**Materials provided:**
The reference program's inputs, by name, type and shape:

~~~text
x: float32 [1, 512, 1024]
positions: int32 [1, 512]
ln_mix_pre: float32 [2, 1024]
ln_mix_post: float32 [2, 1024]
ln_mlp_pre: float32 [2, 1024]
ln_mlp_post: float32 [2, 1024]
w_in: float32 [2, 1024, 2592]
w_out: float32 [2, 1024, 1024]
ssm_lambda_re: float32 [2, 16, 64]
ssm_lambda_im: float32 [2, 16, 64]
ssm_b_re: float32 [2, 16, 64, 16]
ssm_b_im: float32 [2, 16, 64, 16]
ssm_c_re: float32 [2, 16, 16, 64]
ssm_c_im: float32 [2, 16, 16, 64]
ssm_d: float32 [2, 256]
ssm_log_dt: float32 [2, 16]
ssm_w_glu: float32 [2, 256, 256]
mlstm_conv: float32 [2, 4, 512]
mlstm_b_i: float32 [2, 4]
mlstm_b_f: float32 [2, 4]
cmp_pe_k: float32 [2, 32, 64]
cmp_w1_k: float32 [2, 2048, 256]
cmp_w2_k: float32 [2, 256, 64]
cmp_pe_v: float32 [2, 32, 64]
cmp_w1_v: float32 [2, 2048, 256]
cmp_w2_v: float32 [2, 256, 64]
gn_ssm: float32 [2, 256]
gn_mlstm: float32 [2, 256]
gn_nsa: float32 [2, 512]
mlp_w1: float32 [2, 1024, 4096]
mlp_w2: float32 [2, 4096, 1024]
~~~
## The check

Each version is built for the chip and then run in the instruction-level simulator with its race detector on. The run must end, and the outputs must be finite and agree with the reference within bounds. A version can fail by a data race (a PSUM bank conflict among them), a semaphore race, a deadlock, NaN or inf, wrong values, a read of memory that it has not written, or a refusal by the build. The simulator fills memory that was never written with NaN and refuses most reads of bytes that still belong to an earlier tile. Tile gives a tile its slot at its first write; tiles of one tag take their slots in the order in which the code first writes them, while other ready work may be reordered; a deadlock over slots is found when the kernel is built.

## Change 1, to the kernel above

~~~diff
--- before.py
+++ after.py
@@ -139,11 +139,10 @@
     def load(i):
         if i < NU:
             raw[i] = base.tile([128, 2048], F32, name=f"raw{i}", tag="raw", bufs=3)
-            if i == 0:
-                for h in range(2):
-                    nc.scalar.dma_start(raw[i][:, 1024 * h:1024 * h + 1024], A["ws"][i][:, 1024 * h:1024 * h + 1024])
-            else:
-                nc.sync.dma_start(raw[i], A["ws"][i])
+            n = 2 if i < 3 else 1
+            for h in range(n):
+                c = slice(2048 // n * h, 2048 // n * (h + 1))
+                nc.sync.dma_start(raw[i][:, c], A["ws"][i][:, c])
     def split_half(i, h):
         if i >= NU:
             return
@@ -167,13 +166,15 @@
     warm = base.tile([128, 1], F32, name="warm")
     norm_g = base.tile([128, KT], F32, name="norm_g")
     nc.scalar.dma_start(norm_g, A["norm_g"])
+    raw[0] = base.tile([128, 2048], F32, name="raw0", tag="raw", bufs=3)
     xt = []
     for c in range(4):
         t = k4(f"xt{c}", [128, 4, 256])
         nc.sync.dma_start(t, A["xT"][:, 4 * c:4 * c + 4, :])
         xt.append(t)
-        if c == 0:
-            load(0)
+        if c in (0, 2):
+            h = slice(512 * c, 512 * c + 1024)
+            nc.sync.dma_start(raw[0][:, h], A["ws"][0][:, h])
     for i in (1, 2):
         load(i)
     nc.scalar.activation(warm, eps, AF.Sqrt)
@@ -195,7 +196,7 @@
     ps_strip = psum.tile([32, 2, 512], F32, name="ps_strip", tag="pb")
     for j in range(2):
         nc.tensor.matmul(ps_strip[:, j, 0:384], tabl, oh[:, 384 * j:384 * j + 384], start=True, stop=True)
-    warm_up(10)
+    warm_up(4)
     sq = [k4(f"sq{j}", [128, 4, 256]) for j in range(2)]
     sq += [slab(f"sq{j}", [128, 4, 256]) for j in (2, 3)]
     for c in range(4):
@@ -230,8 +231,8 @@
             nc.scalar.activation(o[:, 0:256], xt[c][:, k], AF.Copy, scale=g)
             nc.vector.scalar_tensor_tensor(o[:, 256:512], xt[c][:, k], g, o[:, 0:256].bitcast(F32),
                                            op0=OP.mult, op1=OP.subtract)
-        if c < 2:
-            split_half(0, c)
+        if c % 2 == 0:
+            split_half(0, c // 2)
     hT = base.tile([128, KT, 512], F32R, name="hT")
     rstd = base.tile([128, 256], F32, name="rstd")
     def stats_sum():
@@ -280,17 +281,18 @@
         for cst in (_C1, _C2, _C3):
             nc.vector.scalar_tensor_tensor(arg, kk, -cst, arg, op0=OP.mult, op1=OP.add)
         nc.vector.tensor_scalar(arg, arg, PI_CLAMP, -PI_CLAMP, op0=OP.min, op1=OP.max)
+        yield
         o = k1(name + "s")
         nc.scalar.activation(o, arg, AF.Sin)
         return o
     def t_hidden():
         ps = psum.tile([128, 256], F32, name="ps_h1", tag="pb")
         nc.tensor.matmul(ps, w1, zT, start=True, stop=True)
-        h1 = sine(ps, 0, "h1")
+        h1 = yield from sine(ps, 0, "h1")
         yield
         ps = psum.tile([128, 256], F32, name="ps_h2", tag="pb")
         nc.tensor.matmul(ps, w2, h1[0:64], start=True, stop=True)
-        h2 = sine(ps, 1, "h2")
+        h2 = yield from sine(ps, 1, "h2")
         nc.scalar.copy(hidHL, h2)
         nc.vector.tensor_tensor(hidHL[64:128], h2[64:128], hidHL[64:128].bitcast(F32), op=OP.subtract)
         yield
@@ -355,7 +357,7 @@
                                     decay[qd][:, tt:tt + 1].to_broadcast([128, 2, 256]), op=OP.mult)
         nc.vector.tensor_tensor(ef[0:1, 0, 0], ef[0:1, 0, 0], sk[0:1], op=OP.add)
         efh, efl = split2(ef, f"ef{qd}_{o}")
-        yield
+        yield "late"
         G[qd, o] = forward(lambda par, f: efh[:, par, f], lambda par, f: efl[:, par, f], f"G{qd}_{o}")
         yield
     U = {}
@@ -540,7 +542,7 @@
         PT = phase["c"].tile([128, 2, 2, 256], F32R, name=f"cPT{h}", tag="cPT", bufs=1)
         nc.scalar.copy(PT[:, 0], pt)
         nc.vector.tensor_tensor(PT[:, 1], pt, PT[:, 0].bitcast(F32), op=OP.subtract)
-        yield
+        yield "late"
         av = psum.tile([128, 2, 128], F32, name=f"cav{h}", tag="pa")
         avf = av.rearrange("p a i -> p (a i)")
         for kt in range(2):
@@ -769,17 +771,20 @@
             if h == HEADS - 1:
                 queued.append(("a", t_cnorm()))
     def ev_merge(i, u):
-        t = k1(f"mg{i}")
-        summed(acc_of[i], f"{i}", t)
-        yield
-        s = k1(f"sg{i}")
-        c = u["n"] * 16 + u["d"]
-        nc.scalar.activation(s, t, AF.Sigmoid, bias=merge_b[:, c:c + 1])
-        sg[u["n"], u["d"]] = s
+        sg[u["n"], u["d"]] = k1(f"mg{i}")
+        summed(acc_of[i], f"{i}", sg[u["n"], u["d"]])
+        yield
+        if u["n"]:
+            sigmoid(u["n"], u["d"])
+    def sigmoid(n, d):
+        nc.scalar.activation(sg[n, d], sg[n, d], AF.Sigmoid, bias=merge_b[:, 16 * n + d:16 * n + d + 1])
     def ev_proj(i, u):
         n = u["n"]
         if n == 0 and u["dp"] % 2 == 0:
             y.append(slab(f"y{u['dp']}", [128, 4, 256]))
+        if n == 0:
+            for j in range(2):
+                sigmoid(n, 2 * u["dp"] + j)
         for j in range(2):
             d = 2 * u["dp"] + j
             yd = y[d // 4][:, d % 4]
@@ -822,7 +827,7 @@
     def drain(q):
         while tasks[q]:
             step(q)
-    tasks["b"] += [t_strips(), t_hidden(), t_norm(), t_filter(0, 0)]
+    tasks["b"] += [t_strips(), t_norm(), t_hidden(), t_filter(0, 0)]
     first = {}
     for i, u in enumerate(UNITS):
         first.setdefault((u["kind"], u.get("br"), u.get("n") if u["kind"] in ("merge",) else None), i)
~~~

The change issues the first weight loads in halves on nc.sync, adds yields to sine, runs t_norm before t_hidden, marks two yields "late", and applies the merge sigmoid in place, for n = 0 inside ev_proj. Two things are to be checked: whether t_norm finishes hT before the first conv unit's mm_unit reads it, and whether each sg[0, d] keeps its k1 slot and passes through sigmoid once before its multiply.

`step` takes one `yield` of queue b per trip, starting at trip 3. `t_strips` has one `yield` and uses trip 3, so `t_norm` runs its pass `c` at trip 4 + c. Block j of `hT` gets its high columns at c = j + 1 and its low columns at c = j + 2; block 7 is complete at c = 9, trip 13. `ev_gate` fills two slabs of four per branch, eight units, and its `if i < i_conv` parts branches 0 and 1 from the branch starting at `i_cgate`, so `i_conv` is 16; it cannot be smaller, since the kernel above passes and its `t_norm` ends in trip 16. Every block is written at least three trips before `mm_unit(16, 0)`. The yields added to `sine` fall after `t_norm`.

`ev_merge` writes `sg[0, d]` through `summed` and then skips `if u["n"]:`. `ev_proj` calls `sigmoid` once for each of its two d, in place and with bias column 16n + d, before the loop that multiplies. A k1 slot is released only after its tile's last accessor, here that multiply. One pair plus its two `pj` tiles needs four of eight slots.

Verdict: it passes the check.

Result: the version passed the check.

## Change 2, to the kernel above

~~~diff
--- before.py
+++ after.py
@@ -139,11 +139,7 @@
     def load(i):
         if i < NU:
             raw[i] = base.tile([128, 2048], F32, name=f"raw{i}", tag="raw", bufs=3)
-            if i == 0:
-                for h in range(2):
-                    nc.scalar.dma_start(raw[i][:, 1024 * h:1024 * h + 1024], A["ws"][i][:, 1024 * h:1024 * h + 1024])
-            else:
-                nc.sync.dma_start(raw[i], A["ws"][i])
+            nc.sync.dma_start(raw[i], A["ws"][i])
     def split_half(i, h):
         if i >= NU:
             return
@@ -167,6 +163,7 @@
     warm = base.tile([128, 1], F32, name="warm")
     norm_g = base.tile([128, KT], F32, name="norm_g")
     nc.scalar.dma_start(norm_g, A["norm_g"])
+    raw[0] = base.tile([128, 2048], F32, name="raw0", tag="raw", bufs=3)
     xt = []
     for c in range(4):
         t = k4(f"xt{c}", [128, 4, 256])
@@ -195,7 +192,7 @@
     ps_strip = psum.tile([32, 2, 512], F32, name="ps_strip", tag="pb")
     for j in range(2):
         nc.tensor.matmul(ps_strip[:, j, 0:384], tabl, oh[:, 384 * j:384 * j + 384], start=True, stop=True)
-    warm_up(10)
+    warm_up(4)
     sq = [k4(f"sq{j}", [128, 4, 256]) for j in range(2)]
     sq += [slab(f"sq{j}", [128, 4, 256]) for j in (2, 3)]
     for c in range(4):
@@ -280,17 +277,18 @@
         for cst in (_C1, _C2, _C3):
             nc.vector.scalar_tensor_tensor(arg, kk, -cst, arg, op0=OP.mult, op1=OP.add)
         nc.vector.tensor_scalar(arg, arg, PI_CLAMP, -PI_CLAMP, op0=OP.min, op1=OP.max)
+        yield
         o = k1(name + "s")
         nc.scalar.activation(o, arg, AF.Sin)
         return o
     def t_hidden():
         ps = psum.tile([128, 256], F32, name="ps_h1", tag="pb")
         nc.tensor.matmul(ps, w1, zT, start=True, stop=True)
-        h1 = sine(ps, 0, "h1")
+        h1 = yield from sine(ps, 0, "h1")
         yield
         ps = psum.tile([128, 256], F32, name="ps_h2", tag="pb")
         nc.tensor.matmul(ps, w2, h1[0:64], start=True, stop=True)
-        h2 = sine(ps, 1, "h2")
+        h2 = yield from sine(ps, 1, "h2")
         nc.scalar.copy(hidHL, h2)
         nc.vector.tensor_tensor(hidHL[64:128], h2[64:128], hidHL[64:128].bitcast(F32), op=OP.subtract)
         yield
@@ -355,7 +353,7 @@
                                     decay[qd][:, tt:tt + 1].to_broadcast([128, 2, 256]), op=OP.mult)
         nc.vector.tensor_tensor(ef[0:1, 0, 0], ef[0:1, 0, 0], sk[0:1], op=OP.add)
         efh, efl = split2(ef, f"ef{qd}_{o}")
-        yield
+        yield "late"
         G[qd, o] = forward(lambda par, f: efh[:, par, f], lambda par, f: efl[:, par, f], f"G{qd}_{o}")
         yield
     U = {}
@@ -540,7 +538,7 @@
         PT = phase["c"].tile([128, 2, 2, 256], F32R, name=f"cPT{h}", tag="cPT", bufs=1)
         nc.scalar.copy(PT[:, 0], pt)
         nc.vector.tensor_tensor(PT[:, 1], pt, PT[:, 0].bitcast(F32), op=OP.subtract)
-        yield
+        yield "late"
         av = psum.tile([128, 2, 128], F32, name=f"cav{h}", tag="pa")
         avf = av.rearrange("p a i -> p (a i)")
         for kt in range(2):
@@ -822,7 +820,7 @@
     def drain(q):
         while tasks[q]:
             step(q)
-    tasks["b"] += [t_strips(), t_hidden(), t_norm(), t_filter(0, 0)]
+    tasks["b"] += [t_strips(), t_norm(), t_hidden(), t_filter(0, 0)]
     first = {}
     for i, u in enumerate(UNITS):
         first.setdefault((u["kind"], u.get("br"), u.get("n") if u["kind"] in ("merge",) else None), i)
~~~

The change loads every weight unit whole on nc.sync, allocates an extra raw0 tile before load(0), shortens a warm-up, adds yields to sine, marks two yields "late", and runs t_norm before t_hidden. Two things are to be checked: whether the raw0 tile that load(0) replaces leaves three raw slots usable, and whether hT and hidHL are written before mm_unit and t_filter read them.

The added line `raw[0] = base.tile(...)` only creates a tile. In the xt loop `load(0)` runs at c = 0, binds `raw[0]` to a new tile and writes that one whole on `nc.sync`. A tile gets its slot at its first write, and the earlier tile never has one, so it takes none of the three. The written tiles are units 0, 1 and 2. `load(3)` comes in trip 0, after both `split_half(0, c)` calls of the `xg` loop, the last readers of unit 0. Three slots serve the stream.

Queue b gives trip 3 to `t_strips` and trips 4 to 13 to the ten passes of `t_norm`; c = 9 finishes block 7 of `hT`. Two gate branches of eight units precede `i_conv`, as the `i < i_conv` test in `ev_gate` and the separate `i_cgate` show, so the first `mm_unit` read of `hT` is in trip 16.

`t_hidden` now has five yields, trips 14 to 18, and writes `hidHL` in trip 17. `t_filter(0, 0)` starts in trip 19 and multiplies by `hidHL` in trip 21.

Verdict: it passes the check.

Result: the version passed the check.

**Task:**
For the lines above, output exactly those from the line containing "ln_mlp_post: float32 [2, 1024]" through the line containing "cmp_pe_v: float32 [2, 32, 64]", and skip the others.

**Written response:**
ln_mlp_post: float32 [2, 1024]
w_in: float32 [2, 1024, 2592]
w_out: float32 [2, 1024, 1024]
ssm_lambda_re: float32 [2, 16, 64]
ssm_lambda_im: float32 [2, 16, 64]
ssm_b_re: float32 [2, 16, 64, 16]
ssm_b_im: float32 [2, 16, 64, 16]
ssm_c_re: float32 [2, 16, 16, 64]
ssm_c_im: float32 [2, 16, 16, 64]
ssm_d: float32 [2, 256]
ssm_log_dt: float32 [2, 16]
ssm_w_glu: float32 [2, 256, 256]
mlstm_conv: float32 [2, 4, 512]
mlstm_b_i: float32 [2, 4]
mlstm_b_f: float32 [2, 4]
cmp_pe_k: float32 [2, 32, 64]
cmp_w1_k: float32 [2, 2048, 256]
cmp_w2_k: float32 [2, 256, 64]
cmp_pe_v: float32 [2, 32, 64]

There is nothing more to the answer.